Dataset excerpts
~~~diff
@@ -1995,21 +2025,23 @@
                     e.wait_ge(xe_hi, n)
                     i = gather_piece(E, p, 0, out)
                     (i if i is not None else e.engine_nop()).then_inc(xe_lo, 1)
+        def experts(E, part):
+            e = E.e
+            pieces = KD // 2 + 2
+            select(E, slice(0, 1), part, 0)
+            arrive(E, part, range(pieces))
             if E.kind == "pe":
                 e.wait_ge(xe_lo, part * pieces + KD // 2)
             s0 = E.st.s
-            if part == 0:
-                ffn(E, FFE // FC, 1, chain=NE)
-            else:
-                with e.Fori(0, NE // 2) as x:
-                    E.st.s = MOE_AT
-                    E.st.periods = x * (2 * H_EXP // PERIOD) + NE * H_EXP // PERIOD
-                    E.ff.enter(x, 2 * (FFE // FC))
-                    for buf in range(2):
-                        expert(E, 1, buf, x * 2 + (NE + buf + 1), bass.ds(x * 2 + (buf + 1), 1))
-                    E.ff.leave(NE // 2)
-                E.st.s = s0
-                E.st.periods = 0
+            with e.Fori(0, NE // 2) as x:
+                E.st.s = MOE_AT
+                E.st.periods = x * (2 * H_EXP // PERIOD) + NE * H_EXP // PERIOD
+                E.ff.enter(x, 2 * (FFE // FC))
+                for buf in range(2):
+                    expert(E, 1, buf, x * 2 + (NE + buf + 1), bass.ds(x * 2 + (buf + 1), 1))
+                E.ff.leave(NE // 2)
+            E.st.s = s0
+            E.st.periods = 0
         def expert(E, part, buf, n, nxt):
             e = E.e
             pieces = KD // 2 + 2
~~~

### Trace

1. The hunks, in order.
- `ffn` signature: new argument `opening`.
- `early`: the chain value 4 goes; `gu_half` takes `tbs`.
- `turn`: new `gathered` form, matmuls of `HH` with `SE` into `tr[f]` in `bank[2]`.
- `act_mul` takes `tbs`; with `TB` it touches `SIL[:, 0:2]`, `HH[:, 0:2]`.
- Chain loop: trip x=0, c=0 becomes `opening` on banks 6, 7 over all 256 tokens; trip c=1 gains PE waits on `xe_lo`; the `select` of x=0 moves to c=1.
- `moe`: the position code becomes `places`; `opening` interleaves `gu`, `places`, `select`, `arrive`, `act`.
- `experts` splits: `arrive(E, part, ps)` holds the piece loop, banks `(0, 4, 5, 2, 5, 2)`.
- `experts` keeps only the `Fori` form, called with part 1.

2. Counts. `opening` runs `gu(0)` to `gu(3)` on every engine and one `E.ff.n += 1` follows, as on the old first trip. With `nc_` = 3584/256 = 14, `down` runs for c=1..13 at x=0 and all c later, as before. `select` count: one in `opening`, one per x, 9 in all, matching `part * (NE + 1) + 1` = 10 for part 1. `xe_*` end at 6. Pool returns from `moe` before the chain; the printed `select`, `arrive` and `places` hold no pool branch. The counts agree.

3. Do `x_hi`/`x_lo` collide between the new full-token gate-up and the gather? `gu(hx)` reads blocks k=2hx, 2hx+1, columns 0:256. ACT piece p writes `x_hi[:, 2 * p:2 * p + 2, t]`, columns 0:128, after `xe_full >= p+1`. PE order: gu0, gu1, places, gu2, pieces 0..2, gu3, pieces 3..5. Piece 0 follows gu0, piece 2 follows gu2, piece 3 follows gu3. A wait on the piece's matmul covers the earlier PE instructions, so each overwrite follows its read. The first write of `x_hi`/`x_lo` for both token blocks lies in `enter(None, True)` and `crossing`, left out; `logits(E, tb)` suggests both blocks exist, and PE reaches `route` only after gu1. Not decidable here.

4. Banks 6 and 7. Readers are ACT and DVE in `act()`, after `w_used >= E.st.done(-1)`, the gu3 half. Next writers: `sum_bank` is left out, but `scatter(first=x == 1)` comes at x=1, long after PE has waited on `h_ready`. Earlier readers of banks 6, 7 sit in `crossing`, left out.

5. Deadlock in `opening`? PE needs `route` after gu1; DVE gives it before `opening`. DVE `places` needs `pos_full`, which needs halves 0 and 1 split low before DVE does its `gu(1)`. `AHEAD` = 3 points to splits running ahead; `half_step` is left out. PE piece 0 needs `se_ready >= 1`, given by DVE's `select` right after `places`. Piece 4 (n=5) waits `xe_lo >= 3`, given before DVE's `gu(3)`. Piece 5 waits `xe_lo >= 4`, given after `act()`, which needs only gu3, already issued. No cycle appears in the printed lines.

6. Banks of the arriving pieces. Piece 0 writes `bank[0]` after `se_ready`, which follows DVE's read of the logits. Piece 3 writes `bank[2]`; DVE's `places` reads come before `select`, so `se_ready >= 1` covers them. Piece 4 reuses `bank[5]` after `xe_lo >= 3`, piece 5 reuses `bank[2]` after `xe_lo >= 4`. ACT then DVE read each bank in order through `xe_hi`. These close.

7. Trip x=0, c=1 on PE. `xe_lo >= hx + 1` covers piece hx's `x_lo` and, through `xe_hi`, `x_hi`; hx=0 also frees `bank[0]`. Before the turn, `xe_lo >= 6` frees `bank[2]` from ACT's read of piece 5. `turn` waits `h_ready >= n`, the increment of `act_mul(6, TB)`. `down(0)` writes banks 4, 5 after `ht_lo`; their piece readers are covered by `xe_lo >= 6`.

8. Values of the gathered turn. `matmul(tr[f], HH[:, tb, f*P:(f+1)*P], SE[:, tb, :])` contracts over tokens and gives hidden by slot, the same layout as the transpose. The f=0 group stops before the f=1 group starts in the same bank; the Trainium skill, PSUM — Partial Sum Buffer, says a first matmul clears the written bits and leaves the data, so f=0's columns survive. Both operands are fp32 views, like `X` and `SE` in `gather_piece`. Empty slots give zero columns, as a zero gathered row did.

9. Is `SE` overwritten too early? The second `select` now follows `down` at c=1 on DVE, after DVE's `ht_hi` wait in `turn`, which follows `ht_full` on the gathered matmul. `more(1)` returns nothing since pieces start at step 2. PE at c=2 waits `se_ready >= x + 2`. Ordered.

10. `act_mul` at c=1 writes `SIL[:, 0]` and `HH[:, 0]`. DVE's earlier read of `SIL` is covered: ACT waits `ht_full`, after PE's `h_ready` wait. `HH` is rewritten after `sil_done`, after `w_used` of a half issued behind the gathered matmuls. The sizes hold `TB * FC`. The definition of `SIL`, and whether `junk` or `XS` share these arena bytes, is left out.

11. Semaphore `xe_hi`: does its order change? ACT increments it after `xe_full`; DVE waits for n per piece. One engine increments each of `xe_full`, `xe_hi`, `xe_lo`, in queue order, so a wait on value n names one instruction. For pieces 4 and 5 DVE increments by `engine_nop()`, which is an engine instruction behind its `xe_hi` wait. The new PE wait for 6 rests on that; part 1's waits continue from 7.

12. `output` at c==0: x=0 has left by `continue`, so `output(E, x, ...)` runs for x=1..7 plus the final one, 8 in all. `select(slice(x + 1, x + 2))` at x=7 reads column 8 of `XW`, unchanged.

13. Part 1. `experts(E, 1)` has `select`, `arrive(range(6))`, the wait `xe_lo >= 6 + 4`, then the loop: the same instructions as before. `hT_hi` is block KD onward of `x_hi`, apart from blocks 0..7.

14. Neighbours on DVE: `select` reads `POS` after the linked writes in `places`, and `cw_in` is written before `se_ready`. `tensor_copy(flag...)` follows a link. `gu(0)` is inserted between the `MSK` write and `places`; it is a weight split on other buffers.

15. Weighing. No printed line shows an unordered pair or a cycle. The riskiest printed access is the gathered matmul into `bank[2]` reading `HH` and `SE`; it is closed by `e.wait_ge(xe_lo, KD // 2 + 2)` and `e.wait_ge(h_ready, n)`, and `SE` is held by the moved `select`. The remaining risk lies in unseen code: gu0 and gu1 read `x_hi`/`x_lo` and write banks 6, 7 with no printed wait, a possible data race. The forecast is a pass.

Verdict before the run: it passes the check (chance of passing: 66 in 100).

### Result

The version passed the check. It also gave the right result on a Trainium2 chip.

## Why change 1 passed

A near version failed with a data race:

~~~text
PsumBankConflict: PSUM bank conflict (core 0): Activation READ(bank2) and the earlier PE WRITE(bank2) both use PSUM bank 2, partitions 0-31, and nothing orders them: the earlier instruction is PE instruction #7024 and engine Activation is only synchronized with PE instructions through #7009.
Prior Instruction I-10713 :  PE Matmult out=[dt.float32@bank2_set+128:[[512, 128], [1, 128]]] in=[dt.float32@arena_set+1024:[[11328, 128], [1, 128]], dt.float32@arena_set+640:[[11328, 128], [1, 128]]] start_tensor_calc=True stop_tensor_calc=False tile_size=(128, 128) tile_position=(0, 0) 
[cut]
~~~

▶ The problem:
Which lines in the records above contain the string "becomes"? Copy each one.

▶ Task solution:
- Chain loop: trip x=0, c=0 becomes `opening` on banks 6, 7 over all 256 tokens; trip c=1 gains PE waits on `xe_lo`; the `select` of x=0 moves to c=1.
- `moe`: the position code becomes `places`; `opening` interleaves `gu`, `places`, `select`, `arrive`, `act`.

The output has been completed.